How does the data below read from its first line through the line containing "FNET_WIDTH = FNET_GROUPS * FNET_GROUP_DIM"? Print those lines exactly.

─── RECORDED DATA ───

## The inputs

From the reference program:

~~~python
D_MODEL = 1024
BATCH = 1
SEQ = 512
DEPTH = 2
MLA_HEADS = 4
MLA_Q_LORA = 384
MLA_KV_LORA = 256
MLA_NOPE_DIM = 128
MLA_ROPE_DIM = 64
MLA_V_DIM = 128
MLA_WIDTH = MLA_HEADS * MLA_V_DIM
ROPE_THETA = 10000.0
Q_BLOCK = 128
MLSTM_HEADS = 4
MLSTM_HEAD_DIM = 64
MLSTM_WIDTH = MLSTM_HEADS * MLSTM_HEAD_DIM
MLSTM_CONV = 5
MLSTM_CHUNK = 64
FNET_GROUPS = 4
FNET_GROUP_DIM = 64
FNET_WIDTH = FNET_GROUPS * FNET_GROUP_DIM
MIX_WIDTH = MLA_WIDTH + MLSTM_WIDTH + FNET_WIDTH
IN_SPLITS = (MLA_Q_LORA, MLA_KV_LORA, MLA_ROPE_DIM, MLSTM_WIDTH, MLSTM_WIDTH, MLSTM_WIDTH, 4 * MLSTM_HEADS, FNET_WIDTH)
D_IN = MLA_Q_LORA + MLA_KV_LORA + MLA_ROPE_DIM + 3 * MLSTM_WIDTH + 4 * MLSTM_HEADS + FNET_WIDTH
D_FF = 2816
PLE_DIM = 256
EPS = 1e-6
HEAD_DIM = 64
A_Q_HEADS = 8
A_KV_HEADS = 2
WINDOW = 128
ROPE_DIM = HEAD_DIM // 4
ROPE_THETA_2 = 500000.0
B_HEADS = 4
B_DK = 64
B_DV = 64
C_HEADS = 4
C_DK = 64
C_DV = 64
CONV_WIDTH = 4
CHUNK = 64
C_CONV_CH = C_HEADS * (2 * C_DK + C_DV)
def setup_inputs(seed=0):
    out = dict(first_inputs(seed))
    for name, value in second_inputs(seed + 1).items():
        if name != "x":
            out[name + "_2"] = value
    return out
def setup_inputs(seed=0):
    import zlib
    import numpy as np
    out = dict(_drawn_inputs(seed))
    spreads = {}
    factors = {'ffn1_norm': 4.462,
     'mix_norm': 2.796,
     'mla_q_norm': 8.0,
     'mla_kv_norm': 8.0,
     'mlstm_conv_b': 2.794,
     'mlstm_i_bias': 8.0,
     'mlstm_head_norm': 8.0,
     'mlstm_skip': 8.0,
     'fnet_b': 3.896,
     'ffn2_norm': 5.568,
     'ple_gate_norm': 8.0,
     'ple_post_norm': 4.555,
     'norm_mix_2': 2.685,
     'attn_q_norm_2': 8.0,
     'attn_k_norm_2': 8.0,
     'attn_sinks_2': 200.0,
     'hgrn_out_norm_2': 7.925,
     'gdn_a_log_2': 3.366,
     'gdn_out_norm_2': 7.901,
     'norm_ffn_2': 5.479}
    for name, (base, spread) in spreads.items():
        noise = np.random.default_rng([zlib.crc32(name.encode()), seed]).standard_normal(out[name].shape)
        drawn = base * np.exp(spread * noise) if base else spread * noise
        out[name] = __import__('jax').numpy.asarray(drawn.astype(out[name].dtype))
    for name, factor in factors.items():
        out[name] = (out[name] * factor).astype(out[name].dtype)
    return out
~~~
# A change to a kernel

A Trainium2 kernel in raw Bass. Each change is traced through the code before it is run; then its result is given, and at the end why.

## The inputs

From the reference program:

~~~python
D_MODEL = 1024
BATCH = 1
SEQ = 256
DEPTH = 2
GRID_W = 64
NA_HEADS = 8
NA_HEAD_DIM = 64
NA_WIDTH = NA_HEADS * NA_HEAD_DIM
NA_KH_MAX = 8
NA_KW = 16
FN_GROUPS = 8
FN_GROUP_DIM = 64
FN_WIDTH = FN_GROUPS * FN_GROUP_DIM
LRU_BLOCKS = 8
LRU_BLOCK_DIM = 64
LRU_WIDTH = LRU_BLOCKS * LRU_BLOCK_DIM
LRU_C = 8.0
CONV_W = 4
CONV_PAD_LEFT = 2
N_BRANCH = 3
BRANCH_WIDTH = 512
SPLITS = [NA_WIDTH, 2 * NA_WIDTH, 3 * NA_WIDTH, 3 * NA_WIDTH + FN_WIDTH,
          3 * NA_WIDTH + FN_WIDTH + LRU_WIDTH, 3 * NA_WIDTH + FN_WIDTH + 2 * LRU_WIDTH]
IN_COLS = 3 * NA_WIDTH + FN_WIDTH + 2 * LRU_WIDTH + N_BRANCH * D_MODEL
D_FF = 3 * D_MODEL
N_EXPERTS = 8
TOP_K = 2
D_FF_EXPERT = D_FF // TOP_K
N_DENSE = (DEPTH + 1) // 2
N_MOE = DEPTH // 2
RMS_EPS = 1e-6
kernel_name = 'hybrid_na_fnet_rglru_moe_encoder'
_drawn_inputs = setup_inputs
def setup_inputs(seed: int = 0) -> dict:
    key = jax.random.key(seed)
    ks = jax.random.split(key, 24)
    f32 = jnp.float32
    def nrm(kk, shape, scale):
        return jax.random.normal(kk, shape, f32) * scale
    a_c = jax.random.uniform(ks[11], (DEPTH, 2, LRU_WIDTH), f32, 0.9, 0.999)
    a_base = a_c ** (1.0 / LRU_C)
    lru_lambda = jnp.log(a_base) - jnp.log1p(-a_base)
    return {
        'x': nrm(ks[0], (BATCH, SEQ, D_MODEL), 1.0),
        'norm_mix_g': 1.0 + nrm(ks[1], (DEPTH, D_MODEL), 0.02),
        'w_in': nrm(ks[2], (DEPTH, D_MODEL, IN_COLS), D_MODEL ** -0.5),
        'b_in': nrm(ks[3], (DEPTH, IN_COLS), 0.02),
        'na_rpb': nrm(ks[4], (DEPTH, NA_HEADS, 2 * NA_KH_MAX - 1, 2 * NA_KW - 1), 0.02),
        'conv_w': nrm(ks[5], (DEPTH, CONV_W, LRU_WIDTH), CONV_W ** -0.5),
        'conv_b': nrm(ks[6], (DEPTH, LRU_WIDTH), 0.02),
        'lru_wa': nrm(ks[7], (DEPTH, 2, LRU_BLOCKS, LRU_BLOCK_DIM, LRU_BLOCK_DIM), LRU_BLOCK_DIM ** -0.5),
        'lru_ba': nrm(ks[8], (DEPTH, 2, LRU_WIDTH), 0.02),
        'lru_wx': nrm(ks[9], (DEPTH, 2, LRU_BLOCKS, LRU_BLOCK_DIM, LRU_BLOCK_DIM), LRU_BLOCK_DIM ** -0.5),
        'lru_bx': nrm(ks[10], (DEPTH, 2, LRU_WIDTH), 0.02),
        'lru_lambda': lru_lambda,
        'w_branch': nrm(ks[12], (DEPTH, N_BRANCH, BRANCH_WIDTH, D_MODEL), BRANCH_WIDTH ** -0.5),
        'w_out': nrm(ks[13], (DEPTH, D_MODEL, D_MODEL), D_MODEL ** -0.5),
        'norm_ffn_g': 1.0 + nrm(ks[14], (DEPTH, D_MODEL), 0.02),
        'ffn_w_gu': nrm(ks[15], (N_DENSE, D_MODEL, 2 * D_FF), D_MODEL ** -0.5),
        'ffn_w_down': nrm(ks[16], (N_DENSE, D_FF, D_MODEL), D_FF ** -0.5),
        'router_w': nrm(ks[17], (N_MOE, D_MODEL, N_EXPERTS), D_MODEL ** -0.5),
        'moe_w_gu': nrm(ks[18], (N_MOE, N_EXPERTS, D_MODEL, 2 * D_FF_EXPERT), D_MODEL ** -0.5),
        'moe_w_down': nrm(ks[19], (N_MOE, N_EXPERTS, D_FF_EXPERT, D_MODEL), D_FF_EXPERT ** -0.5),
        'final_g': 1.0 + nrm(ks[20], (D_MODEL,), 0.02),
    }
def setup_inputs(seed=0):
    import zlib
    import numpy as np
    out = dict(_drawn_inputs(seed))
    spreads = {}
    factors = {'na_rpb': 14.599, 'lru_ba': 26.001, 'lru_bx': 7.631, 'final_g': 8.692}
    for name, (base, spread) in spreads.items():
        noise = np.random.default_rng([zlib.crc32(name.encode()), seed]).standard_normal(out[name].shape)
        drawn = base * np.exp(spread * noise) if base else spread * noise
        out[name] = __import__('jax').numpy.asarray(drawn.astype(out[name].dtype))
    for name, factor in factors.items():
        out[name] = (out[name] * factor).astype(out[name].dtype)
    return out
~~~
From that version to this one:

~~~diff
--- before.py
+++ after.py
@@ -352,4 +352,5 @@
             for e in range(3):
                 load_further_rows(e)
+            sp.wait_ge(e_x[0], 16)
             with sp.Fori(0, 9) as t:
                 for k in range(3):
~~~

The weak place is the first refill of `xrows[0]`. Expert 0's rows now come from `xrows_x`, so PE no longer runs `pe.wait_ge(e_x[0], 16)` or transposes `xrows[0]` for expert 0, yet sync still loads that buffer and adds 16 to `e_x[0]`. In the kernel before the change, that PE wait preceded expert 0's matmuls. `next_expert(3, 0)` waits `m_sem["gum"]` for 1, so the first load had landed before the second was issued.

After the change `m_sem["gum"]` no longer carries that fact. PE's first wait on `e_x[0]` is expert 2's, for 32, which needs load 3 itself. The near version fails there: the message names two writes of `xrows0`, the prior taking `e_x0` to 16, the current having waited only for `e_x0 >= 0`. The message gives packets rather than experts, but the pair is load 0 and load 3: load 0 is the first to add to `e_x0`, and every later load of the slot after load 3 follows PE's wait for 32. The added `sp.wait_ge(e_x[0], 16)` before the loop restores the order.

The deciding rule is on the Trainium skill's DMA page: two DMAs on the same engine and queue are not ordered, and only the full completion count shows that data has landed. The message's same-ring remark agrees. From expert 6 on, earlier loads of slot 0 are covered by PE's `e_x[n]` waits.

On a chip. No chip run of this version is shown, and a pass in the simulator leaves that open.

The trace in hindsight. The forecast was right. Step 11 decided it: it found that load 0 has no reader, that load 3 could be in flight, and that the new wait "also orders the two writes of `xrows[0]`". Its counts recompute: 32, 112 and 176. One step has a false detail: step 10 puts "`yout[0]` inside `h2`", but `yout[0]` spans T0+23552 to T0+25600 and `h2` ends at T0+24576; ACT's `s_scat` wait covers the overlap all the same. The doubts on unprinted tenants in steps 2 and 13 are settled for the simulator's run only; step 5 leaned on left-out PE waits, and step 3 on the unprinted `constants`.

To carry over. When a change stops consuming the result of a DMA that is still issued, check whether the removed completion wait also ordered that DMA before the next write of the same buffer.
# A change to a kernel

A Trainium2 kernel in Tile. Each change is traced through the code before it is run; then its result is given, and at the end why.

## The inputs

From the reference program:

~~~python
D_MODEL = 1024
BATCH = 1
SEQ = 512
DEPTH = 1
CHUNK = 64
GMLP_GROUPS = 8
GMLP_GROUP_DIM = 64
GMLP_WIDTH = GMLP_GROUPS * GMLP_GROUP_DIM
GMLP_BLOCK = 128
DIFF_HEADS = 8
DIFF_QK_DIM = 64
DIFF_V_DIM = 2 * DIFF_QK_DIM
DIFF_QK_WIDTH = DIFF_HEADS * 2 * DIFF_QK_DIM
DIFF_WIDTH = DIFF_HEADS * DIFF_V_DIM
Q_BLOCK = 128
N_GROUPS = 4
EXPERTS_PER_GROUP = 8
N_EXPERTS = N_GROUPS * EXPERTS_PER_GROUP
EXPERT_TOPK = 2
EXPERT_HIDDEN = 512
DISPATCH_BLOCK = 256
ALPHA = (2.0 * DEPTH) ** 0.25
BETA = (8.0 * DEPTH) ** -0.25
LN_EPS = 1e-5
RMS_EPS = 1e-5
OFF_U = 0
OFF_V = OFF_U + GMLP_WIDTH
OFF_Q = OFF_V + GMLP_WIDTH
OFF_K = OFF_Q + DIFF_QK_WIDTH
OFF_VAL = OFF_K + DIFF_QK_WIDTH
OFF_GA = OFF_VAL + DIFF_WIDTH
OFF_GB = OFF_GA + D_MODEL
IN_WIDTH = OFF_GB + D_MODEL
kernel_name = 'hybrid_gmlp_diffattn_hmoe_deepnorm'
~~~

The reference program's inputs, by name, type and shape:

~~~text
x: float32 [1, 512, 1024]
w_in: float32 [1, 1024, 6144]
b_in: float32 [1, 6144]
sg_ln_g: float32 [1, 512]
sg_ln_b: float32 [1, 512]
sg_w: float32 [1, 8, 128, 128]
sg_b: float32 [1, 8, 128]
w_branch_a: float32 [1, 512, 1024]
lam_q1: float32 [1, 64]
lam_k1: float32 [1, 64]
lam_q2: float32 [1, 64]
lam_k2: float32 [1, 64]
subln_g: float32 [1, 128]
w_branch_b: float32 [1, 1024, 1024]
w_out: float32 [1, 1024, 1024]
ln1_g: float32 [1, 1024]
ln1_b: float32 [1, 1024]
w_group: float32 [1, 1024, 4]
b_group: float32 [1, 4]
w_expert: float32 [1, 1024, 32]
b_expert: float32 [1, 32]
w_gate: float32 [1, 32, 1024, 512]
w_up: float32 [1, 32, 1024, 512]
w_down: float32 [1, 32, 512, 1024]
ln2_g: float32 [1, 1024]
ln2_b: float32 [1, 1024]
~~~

───

→ **ANSWER TO THIS EXERCISE**:
## The inputs

From the reference program:

~~~python
D_MODEL = 1024
BATCH = 1
SEQ = 512
DEPTH = 2
MLA_HEADS = 4
MLA_Q_LORA = 384
MLA_KV_LORA = 256
MLA_NOPE_DIM = 128
MLA_ROPE_DIM = 64
MLA_V_DIM = 128
MLA_WIDTH = MLA_HEADS * MLA_V_DIM
ROPE_THETA = 10000.0
Q_BLOCK = 128
MLSTM_HEADS = 4
MLSTM_HEAD_DIM = 64
MLSTM_WIDTH = MLSTM_HEADS * MLSTM_HEAD_DIM
MLSTM_CONV = 5
MLSTM_CHUNK = 64
FNET_GROUPS = 4
FNET_GROUP_DIM = 64
FNET_WIDTH = FNET_GROUPS * FNET_GROUP_DIM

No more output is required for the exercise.